**Problem description:** The lines to copy are those in the listing that hold the word "change".

**Records shown:**
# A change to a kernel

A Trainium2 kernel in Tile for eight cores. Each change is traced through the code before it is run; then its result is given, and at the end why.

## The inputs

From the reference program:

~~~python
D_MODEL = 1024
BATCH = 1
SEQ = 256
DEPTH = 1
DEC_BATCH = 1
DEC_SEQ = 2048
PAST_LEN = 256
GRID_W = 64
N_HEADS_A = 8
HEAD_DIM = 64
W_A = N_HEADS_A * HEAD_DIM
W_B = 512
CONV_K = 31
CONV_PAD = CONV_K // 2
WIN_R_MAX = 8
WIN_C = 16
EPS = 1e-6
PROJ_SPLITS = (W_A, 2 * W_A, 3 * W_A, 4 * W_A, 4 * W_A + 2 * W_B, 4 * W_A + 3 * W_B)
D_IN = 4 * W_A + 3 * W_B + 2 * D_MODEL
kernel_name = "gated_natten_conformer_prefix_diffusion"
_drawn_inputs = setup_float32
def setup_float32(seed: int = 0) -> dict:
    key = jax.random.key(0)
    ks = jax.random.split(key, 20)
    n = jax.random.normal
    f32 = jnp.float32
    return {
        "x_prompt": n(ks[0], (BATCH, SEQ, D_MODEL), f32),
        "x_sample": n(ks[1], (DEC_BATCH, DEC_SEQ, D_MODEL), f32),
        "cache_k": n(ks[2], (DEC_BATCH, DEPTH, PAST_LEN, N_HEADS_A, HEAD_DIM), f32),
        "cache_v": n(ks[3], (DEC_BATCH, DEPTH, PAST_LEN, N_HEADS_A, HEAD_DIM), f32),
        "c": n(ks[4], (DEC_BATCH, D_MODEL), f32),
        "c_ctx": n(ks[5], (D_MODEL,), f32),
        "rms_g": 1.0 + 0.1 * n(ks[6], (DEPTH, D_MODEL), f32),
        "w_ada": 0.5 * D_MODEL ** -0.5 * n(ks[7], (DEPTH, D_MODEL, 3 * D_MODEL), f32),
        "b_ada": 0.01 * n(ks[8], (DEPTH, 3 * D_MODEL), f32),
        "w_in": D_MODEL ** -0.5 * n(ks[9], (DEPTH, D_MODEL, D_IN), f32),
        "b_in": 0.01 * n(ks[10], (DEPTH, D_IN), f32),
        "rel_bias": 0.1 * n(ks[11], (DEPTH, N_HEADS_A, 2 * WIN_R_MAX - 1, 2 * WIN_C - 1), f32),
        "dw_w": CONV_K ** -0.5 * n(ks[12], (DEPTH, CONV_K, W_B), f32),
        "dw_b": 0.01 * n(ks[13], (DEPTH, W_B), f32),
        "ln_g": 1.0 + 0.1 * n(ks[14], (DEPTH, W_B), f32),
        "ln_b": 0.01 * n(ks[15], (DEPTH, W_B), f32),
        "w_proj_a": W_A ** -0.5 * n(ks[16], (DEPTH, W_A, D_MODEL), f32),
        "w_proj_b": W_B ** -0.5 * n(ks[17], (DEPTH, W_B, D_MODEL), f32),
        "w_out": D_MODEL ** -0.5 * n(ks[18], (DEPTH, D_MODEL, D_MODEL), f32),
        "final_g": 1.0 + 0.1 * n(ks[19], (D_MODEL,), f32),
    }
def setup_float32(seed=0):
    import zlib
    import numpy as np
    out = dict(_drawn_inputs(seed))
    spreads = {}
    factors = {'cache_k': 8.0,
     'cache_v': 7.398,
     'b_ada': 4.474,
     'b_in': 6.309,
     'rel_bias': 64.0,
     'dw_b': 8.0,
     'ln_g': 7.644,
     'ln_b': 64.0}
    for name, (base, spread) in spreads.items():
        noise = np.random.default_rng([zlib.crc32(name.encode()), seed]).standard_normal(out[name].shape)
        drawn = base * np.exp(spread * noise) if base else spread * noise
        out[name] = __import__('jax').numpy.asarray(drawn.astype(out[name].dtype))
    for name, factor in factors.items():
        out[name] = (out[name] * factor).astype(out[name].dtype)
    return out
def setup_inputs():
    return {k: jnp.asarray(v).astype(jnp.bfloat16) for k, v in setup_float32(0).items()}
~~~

**Answer to this exercise:**
# A change to a kernel
A Trainium2 kernel in Tile for eight cores. Each change is traced through the code before it is run; then its result is given, and at the end why.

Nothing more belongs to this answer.